■ WHAT TO DO: Across the data below, how many lines have the word "later" in them? Respond with the number alone.

■ MATERIAL FOR THE TASK:
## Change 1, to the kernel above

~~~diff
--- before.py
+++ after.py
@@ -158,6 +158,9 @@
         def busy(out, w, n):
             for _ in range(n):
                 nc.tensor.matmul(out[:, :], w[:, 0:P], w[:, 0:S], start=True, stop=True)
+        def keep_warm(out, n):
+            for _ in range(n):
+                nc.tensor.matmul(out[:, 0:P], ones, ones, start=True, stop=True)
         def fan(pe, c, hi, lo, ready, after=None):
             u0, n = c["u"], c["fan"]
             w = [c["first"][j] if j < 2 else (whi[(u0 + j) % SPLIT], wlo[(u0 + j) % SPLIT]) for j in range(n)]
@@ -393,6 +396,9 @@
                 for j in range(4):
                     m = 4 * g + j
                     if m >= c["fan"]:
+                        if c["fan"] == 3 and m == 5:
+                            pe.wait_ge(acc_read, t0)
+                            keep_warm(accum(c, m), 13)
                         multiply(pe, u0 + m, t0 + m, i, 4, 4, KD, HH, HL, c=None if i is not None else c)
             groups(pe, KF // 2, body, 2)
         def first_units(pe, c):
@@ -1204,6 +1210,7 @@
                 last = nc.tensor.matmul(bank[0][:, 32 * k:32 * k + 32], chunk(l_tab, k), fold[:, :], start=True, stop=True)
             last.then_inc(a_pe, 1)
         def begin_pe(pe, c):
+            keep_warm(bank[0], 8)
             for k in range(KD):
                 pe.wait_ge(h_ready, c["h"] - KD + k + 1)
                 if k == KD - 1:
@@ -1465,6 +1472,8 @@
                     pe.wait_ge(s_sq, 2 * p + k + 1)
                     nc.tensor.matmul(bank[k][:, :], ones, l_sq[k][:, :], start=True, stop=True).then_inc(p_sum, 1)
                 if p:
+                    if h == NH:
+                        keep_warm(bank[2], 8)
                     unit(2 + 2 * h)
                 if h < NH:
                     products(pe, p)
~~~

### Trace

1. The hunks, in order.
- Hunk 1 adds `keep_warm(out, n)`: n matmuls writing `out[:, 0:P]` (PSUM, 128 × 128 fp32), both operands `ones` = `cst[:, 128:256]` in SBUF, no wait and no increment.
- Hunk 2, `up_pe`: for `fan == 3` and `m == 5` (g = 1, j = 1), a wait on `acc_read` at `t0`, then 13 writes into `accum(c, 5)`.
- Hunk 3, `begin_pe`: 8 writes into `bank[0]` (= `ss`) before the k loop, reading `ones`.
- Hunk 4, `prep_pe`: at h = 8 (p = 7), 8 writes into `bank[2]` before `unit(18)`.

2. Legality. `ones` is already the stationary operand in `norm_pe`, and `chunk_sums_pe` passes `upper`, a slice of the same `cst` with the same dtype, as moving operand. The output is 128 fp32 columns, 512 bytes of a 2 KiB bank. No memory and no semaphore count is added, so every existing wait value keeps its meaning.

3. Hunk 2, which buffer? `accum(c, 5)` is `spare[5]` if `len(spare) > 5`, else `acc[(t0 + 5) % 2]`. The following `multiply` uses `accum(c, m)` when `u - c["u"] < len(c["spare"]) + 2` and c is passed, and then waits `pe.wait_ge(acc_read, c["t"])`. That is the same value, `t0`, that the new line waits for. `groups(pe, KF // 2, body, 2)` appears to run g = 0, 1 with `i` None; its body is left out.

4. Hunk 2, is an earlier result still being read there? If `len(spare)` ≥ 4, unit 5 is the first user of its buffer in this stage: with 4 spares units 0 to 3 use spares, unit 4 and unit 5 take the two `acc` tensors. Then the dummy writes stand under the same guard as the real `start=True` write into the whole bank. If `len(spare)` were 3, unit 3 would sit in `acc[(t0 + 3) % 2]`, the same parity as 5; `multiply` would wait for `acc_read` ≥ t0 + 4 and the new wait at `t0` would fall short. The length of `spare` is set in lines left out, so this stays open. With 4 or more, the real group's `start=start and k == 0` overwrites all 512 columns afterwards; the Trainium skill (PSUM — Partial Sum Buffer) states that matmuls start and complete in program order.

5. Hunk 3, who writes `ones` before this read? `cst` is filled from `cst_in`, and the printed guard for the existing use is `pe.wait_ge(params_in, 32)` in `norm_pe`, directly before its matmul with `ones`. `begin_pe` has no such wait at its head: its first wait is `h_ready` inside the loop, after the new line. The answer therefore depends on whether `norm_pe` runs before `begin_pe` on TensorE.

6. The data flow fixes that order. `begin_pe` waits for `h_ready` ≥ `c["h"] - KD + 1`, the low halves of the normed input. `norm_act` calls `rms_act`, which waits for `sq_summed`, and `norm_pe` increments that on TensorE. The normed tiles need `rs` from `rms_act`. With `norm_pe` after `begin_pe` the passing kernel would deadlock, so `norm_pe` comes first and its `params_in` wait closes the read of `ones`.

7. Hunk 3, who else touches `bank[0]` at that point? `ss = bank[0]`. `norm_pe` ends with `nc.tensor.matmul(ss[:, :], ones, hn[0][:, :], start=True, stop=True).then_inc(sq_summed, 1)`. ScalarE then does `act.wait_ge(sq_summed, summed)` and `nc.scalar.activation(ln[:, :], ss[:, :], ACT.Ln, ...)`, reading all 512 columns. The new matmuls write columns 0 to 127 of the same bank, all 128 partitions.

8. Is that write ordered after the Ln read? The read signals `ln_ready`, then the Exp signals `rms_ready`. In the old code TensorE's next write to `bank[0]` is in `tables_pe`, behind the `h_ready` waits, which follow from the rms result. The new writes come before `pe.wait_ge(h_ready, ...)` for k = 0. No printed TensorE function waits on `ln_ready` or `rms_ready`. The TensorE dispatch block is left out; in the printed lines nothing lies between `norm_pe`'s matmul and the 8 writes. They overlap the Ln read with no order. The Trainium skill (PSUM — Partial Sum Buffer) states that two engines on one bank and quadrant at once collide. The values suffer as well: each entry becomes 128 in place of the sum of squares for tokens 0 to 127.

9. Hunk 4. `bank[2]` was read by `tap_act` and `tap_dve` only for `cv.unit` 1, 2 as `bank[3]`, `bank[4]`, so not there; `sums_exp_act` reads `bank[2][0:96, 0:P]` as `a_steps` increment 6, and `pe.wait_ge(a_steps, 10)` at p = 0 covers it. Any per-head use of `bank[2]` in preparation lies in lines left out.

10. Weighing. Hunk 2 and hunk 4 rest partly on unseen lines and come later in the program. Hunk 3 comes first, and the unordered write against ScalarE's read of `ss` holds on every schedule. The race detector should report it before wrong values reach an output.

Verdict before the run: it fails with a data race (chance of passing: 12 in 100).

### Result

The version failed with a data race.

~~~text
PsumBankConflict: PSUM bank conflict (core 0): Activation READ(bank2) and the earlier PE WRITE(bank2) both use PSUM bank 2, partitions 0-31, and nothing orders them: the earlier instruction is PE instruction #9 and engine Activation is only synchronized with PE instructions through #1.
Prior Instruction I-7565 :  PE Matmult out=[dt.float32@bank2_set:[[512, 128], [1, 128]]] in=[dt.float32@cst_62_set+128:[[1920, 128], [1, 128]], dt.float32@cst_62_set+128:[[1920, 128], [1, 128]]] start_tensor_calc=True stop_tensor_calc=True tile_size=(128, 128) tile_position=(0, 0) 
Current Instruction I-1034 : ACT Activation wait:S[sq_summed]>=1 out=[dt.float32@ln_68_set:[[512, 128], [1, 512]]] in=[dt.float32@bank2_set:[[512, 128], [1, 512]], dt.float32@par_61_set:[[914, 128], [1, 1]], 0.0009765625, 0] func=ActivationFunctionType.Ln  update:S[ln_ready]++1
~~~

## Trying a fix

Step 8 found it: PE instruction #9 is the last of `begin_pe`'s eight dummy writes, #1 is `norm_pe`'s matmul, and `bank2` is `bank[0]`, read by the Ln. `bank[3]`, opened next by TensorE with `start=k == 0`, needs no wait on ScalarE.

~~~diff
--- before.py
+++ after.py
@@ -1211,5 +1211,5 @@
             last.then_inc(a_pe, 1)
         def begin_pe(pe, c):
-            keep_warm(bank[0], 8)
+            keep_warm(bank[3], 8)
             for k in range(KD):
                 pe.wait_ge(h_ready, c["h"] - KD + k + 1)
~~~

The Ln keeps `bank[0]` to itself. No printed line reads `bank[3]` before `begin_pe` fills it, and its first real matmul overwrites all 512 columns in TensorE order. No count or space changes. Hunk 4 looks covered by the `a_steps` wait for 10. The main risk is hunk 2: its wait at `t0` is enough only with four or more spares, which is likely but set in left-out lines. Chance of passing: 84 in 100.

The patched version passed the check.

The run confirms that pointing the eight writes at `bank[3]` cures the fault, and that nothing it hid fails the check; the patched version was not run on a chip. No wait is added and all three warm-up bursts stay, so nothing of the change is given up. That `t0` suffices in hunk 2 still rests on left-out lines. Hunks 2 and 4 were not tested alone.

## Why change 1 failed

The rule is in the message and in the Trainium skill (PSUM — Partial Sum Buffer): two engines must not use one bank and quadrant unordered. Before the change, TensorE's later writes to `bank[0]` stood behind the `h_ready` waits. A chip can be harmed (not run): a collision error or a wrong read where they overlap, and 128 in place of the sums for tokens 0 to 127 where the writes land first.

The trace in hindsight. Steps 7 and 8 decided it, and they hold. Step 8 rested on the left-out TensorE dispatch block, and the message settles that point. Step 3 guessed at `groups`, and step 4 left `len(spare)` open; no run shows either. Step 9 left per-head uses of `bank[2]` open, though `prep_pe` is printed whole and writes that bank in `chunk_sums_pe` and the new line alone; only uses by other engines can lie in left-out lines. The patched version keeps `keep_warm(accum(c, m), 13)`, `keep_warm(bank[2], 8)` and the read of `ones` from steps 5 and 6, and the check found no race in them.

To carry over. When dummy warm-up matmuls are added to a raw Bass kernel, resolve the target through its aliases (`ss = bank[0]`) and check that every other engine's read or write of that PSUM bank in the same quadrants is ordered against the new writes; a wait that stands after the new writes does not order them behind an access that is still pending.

■ SOLUTION TO THIS TASK: 2